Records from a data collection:
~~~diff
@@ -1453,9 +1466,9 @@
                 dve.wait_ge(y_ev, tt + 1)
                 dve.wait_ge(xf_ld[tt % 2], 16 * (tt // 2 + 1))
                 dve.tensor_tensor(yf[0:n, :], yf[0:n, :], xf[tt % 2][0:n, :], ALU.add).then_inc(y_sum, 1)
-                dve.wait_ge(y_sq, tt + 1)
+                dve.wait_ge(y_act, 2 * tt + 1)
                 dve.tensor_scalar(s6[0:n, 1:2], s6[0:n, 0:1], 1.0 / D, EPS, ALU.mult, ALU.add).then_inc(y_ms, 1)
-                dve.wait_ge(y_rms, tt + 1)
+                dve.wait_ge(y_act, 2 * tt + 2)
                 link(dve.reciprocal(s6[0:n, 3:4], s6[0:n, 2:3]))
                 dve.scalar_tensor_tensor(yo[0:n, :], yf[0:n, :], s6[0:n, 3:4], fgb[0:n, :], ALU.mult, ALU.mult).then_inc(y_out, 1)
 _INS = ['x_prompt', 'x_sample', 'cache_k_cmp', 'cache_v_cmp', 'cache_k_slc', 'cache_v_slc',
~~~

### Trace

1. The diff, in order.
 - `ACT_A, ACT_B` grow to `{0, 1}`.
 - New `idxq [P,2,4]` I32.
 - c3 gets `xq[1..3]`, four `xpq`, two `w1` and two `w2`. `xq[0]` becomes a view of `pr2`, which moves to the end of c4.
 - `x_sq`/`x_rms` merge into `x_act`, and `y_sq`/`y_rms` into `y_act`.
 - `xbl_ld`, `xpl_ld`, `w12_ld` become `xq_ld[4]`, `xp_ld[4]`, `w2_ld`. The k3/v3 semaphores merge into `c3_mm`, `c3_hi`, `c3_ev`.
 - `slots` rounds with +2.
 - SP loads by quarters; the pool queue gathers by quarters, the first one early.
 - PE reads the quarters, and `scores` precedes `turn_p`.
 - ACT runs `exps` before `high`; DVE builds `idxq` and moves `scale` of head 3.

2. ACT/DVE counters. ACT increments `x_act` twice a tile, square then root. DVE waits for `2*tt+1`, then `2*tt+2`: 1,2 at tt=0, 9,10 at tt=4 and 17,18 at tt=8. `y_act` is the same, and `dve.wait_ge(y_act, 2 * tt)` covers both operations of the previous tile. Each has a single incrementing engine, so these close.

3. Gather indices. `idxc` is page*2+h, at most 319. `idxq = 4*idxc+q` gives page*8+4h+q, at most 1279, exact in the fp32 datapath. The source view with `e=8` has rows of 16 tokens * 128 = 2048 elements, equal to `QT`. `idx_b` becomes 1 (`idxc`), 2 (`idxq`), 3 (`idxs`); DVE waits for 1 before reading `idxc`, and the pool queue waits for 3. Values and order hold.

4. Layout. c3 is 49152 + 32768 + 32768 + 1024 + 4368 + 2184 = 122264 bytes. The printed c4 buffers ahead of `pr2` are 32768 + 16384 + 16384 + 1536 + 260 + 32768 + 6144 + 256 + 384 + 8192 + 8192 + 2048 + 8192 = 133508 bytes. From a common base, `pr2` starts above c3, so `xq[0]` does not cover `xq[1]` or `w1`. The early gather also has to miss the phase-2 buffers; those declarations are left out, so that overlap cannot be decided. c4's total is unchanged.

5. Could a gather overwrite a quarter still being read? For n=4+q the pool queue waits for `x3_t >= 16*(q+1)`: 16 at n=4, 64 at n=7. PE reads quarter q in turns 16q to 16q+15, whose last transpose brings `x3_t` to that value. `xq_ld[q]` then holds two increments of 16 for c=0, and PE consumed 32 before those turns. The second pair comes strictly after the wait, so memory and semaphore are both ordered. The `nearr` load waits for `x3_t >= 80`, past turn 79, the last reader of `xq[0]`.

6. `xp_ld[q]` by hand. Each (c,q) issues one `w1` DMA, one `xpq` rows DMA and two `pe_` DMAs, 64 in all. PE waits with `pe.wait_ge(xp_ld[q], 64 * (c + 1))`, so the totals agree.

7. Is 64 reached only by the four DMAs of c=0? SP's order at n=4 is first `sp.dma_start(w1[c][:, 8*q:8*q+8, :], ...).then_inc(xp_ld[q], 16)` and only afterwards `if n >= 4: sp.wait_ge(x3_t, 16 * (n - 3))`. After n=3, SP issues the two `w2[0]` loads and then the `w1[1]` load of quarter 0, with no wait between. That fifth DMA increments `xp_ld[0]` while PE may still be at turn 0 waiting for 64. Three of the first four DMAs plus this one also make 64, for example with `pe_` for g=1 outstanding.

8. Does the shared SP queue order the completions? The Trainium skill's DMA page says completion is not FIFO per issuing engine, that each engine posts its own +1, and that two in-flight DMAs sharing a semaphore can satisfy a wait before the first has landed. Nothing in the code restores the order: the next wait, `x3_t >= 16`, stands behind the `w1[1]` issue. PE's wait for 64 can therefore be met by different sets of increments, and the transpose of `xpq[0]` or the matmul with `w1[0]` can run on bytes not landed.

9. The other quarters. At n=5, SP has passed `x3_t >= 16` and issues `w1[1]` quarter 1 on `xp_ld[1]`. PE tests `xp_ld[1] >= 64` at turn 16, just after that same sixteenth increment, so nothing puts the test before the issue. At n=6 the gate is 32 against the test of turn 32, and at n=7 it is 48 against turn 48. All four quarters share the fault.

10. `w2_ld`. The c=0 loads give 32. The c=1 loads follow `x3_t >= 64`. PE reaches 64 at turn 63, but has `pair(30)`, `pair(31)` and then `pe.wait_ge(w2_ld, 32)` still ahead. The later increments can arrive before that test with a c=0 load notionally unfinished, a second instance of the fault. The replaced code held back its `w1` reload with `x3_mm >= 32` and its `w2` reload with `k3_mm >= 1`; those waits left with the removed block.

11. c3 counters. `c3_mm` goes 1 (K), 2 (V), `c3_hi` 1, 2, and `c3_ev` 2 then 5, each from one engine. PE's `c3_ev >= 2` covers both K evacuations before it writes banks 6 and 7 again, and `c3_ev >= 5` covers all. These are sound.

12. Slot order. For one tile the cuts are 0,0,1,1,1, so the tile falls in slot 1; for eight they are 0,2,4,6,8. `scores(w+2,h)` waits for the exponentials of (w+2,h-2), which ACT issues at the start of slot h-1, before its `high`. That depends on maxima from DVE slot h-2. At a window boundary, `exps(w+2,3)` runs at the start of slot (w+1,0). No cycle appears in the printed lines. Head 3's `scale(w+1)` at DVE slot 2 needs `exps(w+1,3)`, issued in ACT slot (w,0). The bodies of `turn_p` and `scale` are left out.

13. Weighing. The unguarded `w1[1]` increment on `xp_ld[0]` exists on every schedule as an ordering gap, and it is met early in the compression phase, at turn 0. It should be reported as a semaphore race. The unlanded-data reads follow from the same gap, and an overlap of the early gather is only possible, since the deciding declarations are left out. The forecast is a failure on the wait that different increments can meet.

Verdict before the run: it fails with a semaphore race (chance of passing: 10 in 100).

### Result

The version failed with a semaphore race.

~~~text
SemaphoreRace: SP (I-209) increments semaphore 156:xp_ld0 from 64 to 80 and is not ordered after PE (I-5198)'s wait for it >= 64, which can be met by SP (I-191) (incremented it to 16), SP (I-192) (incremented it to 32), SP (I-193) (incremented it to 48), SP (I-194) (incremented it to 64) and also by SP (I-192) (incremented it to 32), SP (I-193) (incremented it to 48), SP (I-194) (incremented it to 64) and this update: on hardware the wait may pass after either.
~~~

Exercise description: Say how many lines of these records hold the string "this", giving the number and no other words.

Completed exercise: 2